DIRECTIONS >>
With the line containing "new end counts." as the start and the line containing "before its transposes." as the end, transcribe that span of the entries below exactly, including both.

===============

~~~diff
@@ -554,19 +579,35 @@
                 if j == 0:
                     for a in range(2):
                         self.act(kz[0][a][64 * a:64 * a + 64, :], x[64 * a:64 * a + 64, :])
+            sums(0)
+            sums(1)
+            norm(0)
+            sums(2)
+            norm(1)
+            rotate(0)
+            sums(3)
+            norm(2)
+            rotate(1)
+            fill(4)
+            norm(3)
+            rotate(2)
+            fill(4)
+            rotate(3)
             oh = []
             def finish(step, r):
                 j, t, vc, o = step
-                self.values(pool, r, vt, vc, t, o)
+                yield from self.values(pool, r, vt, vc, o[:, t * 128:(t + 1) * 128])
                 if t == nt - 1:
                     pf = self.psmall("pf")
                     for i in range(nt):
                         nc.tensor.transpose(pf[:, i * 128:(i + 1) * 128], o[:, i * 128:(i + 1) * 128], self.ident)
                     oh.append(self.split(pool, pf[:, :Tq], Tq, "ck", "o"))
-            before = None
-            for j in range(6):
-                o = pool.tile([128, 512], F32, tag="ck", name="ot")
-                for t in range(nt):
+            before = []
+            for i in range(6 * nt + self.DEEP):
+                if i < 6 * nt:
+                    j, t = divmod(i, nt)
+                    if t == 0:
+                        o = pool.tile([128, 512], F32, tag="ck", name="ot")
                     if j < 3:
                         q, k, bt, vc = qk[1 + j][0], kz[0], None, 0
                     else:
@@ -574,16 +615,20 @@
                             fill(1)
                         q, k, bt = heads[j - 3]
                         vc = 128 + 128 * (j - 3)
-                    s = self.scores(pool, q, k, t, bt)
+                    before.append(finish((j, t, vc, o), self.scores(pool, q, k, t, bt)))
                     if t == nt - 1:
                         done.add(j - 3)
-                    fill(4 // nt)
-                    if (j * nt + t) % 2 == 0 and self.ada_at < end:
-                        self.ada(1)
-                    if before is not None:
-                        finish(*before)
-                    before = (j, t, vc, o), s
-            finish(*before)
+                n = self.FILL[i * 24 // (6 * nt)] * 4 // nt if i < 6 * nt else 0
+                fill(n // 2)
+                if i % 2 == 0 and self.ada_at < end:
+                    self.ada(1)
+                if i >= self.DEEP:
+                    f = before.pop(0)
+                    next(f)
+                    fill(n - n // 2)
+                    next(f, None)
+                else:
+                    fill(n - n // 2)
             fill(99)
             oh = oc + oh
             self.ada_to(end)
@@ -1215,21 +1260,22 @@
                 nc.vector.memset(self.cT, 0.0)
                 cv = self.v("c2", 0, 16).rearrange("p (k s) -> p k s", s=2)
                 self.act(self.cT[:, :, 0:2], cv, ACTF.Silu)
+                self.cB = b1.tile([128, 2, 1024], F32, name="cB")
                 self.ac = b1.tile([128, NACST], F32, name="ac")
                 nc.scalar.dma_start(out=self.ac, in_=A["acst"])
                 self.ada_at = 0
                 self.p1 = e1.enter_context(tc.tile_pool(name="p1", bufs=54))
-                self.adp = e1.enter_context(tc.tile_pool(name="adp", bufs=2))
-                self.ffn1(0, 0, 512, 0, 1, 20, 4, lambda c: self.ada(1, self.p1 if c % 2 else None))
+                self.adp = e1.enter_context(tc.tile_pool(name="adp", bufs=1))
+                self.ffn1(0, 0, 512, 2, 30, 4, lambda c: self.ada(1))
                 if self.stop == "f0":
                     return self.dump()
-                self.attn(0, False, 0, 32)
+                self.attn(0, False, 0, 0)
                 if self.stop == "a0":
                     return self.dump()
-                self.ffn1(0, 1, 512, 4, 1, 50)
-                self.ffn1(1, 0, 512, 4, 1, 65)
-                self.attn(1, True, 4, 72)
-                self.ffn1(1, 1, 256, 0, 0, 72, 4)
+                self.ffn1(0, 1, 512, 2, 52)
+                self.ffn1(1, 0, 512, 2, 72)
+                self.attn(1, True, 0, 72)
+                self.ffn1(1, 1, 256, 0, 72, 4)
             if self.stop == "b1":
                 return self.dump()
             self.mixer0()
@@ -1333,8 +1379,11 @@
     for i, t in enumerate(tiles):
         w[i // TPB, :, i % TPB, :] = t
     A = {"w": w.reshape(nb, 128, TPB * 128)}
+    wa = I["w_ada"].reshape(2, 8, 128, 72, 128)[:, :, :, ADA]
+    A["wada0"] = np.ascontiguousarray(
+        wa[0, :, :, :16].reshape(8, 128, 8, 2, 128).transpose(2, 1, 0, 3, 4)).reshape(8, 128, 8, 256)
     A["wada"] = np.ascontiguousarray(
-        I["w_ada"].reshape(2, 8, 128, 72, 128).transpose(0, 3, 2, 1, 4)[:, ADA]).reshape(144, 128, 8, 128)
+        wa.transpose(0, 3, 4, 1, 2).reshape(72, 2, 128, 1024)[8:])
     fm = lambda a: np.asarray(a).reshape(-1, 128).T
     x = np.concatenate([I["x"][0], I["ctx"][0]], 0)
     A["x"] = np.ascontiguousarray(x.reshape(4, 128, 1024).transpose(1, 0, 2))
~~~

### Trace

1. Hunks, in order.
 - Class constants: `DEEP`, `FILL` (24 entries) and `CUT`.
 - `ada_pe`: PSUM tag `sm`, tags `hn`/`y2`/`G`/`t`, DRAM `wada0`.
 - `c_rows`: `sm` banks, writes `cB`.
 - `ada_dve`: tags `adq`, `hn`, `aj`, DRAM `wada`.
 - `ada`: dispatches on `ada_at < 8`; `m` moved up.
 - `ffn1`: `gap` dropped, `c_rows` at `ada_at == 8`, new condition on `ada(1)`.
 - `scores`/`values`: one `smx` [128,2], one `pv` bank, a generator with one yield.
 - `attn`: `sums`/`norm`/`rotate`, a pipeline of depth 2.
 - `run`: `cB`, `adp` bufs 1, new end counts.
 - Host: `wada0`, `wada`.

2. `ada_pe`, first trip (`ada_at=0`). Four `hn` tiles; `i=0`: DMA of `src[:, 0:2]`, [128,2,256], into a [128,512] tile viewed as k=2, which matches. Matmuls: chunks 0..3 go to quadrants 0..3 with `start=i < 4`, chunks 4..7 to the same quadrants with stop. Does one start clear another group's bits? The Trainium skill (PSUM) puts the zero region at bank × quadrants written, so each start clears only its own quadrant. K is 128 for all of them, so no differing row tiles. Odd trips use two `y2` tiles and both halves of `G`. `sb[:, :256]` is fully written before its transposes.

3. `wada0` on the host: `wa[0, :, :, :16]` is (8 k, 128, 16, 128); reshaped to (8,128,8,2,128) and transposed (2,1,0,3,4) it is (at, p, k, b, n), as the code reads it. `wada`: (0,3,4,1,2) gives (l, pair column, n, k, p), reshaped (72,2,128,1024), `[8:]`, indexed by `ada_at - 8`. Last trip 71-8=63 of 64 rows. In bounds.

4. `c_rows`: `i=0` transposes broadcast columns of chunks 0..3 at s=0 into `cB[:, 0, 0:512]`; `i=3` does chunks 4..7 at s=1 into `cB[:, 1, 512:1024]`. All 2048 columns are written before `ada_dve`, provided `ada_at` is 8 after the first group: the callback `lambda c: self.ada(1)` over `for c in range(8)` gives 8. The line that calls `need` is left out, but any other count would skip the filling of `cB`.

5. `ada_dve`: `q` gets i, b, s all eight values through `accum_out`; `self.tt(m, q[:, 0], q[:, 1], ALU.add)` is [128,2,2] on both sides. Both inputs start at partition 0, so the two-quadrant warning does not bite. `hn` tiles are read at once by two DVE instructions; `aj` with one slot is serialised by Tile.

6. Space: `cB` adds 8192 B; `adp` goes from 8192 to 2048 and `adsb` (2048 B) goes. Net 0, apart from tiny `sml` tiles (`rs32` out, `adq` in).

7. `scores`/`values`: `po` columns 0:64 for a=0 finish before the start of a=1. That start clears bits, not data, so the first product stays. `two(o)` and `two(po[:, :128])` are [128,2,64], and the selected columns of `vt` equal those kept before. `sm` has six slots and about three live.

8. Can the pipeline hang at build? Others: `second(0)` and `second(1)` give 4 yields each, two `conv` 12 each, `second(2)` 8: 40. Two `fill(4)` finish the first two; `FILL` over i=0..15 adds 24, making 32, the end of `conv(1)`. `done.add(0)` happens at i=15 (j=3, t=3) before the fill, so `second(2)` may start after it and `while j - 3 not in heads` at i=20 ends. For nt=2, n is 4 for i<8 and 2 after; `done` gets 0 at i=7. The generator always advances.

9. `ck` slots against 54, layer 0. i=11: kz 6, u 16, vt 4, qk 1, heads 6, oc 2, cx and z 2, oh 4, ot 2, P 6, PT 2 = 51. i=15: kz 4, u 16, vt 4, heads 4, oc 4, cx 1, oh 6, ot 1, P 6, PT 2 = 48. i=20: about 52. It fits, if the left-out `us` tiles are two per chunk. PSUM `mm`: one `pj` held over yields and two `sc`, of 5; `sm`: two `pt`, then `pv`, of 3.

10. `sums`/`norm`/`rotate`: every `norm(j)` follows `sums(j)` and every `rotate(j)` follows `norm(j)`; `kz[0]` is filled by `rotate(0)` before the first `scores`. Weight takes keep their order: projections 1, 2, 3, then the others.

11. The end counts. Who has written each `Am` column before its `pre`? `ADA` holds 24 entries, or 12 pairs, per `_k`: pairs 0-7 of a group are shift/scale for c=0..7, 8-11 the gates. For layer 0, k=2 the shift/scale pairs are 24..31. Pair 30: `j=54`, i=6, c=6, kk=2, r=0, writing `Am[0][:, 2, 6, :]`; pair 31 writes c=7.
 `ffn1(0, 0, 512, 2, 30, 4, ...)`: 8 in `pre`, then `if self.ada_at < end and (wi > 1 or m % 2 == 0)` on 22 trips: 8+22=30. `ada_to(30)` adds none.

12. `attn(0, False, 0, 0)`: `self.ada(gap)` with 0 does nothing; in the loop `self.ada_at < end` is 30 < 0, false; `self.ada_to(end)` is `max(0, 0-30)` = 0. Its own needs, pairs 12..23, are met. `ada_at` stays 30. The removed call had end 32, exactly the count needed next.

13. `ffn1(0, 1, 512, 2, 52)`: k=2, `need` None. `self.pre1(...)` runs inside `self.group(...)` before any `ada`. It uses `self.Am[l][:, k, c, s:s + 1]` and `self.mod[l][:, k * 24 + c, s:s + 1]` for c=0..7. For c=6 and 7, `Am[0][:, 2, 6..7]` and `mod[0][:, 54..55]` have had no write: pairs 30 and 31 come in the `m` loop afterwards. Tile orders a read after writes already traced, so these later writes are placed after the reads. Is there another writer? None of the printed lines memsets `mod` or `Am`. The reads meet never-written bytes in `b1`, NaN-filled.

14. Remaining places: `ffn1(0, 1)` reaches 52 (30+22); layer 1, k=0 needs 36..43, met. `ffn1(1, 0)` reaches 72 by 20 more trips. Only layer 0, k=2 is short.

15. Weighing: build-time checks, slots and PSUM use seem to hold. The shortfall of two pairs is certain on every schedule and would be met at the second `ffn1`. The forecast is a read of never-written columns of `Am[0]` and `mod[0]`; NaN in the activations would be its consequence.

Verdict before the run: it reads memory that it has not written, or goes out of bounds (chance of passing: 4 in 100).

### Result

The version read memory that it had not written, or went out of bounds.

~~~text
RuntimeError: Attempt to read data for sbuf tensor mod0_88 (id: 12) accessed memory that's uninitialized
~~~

===============

EXPECTED ANSWER >>
 - `run`: `cB`, `adp` bufs 1, new end counts.
 - Host: `wada0`, `wada`.

2. `ada_pe`, first trip (`ada_at=0`). Four `hn` tiles; `i=0`: DMA of `src[:, 0:2]`, [128,2,256], into a [128,512] tile viewed as k=2, which matches. Matmuls: chunks 0..3 go to quadrants 0..3 with `start=i < 4`, chunks 4..7 to the same quadrants with stop. Does one start clear another group's bits? The Trainium skill (PSUM) puts the zero region at bank × quadrants written, so each start clears only its own quadrant. K is 128 for all of them, so no differing row tiles. Odd trips use two `y2` tiles and both halves of `G`. `sb[:, :256]` is fully written before its transposes.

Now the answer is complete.